• **Records shown**
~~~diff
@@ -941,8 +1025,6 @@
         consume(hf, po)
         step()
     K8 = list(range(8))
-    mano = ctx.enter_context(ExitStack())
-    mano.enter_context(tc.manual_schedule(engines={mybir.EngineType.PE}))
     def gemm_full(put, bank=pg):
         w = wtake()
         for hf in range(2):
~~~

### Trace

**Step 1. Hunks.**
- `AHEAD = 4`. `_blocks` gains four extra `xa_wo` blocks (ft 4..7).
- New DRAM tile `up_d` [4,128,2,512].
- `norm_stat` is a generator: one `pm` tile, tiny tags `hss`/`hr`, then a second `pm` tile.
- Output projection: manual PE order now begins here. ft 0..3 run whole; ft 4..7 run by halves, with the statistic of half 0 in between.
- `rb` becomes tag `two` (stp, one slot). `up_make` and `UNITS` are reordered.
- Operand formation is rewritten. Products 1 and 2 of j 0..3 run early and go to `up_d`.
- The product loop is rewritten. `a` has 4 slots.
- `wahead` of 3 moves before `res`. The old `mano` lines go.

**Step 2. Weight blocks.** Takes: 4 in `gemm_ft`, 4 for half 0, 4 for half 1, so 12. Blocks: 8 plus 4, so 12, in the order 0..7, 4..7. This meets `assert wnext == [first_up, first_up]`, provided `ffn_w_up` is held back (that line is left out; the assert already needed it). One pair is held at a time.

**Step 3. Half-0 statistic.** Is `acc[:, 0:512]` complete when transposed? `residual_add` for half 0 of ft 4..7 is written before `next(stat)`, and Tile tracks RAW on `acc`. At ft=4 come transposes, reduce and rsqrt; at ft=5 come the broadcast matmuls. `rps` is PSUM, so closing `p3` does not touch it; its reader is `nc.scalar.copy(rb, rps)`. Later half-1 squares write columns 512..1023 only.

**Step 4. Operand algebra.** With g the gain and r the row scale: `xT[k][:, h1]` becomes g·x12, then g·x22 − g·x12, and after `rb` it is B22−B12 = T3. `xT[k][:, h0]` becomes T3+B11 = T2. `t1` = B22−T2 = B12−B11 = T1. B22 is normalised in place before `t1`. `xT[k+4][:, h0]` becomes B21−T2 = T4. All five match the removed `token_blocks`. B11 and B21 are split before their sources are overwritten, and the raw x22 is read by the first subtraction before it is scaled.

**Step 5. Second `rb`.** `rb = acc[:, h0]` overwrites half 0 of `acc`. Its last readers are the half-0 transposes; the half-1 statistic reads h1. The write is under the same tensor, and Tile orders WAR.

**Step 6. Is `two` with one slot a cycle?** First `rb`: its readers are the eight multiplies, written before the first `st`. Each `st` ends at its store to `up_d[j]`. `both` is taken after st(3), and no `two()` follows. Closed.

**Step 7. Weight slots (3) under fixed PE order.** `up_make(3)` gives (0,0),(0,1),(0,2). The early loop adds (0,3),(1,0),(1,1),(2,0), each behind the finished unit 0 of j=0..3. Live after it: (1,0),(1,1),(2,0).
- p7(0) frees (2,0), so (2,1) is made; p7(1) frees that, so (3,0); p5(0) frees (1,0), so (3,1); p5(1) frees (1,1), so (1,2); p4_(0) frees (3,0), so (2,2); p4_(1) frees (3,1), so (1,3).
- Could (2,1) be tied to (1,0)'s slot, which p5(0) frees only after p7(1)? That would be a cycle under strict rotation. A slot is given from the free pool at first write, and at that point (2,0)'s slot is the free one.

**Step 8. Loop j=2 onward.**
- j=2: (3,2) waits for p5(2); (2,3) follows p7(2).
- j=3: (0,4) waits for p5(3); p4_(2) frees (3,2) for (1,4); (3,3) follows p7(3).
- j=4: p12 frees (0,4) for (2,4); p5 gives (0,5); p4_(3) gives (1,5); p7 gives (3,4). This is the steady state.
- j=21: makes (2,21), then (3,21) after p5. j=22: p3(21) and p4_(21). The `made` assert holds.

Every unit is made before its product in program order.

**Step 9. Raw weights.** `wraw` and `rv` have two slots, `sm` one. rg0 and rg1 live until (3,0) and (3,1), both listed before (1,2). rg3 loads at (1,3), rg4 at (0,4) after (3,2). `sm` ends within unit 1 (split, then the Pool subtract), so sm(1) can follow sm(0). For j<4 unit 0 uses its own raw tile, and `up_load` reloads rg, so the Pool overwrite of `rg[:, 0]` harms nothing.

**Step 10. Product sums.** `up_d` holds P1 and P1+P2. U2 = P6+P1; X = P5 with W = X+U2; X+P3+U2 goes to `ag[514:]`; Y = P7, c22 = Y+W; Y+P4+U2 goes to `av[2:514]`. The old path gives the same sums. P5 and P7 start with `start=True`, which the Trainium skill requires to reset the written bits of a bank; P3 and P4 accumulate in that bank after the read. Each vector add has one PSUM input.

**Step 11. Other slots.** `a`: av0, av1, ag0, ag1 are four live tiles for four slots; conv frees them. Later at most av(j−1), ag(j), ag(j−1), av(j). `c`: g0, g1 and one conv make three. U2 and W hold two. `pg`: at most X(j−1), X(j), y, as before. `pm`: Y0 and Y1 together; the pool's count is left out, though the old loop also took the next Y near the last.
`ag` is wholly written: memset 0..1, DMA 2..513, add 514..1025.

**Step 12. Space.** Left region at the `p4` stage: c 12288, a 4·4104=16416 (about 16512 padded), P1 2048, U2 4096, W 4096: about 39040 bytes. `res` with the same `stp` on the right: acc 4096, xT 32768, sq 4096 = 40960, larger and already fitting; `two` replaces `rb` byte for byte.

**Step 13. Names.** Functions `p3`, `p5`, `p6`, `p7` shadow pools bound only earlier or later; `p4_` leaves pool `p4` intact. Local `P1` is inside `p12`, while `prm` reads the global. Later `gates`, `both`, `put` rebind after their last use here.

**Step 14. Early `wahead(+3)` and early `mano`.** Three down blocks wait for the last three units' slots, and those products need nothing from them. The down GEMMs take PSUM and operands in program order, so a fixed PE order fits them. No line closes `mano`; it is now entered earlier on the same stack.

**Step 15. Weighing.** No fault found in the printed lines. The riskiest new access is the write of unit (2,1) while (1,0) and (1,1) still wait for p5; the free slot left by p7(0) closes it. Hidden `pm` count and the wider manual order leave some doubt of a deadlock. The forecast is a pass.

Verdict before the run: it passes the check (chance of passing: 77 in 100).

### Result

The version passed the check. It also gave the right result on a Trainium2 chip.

• **Aim of the exercise**
Starting at the line that has "3 moves before" in the records above, restate word for word every line until the one that has "columns 512..1023 only.", and include that one as well.

• **Exercise answer**
- `wahead` of 3 moves before `res`. The old `mano` lines go.

**Step 2. Weight blocks.** Takes: 4 in `gemm_ft`, 4 for half 0, 4 for half 1, so 12. Blocks: 8 plus 4, so 12, in the order 0..7, 4..7. This meets `assert wnext == [first_up, first_up]`, provided `ffn_w_up` is held back (that line is left out; the assert already needed it). One pair is held at a time.

**Step 3. Half-0 statistic.** Is `acc[:, 0:512]` complete when transposed? `residual_add` for half 0 of ft 4..7 is written before `next(stat)`, and Tile tracks RAW on `acc`. At ft=4 come transposes, reduce and rsqrt; at ft=5 come the broadcast matmuls. `rps` is PSUM, so closing `p3` does not touch it; its reader is `nc.scalar.copy(rb, rps)`. Later half-1 squares write columns 512..1023 only.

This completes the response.